Aim of the task: Determine the number of lines below that contain "inst". Write nothing but that number.

◇ ◇ ◇ ◇ ◇ ◇ ◇

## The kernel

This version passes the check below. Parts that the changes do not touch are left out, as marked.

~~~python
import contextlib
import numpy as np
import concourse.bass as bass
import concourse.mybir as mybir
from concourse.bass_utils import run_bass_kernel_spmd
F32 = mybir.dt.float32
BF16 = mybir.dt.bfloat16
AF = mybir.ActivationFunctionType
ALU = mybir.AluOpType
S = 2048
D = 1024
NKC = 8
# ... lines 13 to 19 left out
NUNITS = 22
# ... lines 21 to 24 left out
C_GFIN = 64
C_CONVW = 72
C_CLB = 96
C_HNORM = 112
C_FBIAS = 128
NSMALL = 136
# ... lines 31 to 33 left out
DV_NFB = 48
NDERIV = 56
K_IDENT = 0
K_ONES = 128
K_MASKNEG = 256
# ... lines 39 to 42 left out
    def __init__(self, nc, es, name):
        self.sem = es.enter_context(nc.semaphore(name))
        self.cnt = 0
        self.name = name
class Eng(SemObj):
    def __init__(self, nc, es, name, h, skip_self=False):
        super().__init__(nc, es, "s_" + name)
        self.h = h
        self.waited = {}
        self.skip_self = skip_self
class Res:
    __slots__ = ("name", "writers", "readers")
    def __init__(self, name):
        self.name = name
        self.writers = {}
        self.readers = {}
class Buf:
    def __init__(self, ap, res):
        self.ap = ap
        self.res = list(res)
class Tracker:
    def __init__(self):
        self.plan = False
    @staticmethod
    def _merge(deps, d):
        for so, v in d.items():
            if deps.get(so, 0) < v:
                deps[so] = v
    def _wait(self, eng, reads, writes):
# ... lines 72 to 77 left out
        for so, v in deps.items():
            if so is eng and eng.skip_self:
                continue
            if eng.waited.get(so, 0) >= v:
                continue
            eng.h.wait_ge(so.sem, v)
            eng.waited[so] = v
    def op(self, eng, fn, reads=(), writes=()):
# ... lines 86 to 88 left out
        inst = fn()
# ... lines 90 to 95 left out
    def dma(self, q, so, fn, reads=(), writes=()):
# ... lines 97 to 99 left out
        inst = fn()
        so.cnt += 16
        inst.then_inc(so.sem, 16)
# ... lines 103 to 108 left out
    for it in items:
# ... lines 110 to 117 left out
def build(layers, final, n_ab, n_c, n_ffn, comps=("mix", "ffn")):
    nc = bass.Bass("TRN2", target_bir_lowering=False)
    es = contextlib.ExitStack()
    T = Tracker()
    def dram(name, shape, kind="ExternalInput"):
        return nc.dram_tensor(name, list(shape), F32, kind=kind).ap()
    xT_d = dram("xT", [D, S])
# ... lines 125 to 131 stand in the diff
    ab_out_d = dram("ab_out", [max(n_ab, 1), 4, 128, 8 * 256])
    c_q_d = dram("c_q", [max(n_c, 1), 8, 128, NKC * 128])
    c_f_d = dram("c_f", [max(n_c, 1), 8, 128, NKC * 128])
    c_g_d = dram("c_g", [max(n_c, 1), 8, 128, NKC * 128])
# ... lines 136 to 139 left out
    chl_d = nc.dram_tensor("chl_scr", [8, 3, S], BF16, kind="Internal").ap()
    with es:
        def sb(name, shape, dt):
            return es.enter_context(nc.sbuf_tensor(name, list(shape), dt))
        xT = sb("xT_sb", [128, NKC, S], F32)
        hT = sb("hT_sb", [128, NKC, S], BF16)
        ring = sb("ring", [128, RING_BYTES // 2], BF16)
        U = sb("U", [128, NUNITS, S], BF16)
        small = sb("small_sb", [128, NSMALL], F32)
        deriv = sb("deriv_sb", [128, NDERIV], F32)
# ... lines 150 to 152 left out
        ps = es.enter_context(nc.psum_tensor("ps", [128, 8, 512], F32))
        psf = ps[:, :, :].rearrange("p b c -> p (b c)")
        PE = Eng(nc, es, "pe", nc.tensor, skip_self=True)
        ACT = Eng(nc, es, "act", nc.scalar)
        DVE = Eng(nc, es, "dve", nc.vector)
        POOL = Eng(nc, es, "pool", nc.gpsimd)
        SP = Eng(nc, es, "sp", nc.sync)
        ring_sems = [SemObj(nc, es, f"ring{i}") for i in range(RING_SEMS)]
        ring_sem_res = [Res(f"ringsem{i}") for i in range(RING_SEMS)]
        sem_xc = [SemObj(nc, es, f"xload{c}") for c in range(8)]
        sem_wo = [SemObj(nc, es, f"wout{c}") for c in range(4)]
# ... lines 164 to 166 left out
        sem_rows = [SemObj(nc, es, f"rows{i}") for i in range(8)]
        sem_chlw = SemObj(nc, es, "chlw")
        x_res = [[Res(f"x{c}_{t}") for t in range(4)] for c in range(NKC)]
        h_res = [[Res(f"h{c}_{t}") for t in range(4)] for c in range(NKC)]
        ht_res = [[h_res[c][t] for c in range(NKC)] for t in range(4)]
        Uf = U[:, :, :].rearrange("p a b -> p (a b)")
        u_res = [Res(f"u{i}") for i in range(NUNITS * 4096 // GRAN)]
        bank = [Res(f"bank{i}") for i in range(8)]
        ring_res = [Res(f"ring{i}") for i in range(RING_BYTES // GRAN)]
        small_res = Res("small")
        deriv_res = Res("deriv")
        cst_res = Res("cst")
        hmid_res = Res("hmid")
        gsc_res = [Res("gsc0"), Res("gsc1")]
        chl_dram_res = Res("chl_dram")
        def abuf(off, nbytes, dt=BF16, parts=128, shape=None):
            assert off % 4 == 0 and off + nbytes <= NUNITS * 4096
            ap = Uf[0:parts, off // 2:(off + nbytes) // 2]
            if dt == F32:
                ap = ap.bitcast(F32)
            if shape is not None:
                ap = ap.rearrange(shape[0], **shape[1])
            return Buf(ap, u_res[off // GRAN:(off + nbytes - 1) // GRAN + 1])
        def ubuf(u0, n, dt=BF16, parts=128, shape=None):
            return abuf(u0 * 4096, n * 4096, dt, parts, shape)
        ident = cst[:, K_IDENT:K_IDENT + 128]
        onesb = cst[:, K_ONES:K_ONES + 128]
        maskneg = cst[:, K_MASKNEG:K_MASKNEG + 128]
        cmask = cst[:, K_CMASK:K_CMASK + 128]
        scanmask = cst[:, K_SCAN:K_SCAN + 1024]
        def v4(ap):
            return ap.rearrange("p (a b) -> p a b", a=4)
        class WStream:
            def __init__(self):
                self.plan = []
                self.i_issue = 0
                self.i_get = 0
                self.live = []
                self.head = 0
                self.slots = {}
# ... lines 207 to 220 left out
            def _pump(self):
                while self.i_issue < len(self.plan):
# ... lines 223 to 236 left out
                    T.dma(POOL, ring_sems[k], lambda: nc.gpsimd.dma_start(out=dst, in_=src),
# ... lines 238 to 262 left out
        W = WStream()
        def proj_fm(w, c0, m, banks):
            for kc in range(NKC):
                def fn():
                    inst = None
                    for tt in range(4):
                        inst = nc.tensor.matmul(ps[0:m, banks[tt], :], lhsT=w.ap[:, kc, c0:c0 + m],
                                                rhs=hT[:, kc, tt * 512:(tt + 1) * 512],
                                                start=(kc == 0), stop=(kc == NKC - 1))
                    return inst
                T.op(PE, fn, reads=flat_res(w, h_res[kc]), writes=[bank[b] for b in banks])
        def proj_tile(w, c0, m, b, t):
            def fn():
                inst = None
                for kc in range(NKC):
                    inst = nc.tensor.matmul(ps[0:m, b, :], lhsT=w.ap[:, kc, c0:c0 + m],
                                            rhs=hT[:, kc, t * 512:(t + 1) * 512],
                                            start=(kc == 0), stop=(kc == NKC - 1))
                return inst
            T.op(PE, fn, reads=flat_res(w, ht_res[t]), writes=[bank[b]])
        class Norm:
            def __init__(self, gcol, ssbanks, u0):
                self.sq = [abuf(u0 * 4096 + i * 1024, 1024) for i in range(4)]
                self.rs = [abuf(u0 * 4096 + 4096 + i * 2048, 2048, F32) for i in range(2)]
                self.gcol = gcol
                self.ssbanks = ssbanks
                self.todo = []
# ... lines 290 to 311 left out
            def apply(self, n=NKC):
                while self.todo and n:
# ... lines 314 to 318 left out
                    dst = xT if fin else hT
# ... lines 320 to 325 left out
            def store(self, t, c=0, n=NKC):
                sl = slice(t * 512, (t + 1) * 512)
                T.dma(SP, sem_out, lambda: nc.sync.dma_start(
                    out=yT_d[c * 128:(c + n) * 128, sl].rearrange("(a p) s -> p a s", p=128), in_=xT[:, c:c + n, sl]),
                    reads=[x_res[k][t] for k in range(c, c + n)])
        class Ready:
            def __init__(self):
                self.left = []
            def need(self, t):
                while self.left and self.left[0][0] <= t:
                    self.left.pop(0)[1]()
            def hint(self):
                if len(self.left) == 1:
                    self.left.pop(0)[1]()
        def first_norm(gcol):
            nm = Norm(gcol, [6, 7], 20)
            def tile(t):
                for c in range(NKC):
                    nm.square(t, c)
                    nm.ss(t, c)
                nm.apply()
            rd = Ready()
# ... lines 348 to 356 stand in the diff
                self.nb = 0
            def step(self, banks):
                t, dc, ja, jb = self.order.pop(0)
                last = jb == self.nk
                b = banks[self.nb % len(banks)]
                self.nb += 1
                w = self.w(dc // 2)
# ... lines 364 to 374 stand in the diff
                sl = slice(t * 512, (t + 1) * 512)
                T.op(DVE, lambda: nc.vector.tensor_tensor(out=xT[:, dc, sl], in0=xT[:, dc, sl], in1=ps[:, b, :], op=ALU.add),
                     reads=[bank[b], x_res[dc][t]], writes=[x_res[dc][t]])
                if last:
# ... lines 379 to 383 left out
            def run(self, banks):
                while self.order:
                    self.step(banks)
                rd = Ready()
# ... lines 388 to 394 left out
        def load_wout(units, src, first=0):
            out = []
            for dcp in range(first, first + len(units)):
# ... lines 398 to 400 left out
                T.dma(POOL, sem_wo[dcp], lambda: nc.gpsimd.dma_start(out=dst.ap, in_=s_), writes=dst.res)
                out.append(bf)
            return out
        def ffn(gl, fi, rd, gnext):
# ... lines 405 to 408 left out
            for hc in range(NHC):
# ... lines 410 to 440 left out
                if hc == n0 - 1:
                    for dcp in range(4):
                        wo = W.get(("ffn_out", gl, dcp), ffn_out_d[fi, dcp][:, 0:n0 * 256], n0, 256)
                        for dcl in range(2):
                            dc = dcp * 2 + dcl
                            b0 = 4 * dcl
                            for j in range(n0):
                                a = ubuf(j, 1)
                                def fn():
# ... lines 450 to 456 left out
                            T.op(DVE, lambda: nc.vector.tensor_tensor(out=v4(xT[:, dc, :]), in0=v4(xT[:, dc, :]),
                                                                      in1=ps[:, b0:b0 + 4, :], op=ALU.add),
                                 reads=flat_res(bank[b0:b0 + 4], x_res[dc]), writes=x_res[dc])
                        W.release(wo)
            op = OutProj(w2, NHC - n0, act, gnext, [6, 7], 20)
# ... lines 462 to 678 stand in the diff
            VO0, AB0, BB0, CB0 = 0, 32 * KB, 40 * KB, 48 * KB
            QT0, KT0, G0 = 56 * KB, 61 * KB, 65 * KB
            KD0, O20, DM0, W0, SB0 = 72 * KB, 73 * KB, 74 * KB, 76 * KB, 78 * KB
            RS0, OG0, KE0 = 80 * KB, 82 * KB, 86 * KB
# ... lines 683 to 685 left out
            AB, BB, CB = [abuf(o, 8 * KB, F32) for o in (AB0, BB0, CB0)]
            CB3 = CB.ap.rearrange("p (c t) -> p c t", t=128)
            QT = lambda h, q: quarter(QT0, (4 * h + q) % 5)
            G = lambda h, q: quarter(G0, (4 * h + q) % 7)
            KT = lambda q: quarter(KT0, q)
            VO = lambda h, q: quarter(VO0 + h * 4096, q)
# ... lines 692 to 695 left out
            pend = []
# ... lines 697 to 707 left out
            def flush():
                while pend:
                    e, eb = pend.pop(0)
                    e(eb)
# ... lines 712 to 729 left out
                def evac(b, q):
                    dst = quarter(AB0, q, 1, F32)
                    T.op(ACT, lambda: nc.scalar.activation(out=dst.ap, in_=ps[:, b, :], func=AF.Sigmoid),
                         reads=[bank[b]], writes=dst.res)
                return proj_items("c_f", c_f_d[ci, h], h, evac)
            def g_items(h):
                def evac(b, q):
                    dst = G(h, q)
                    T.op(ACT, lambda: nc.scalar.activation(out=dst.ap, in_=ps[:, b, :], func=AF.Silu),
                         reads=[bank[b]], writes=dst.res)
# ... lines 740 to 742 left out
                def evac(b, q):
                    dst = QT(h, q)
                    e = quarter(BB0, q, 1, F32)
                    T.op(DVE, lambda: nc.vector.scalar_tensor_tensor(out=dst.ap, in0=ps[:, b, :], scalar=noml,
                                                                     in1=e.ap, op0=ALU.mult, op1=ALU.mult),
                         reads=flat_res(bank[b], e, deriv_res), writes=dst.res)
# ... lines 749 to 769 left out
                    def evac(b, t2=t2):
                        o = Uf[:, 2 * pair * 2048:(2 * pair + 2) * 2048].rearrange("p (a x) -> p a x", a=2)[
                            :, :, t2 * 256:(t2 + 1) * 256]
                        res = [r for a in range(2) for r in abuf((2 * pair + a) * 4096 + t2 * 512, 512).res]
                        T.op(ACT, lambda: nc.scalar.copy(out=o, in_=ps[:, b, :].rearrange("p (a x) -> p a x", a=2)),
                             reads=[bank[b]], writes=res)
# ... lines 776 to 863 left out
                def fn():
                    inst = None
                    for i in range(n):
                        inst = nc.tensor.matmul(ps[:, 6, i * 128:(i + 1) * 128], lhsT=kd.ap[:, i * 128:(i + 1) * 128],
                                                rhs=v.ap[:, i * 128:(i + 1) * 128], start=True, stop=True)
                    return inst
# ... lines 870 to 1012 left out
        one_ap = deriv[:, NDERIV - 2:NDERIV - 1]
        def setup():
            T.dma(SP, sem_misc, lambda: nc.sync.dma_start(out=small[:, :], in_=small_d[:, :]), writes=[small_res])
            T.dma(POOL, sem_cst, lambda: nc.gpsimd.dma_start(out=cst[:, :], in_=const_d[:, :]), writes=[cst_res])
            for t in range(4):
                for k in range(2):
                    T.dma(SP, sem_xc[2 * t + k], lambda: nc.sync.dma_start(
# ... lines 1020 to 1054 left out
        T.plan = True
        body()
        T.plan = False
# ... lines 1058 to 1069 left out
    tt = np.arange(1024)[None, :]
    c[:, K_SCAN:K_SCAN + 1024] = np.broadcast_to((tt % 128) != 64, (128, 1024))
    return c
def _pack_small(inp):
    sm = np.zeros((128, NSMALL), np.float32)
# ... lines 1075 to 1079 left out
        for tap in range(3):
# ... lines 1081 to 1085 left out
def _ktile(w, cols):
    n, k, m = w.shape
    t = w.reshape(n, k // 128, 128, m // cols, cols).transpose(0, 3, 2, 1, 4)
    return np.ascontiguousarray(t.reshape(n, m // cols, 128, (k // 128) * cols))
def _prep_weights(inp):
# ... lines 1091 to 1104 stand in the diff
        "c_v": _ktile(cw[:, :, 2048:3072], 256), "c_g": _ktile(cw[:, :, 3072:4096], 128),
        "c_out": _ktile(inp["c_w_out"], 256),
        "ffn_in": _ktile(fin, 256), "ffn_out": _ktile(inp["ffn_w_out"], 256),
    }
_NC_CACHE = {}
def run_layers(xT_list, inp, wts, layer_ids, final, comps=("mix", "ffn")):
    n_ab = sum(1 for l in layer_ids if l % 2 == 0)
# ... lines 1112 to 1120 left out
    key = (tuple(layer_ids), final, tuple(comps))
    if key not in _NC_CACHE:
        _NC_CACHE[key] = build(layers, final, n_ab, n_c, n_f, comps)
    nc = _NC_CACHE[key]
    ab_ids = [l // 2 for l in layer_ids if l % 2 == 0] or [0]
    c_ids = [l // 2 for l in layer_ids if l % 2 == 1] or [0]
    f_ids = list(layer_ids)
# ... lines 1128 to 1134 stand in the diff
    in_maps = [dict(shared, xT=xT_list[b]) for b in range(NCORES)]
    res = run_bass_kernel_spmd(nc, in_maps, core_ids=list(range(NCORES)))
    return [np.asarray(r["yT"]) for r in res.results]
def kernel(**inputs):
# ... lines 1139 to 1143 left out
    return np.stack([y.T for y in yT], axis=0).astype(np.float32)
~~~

◇ ◇ ◇ ◇ ◇ ◇ ◇

Written response: 12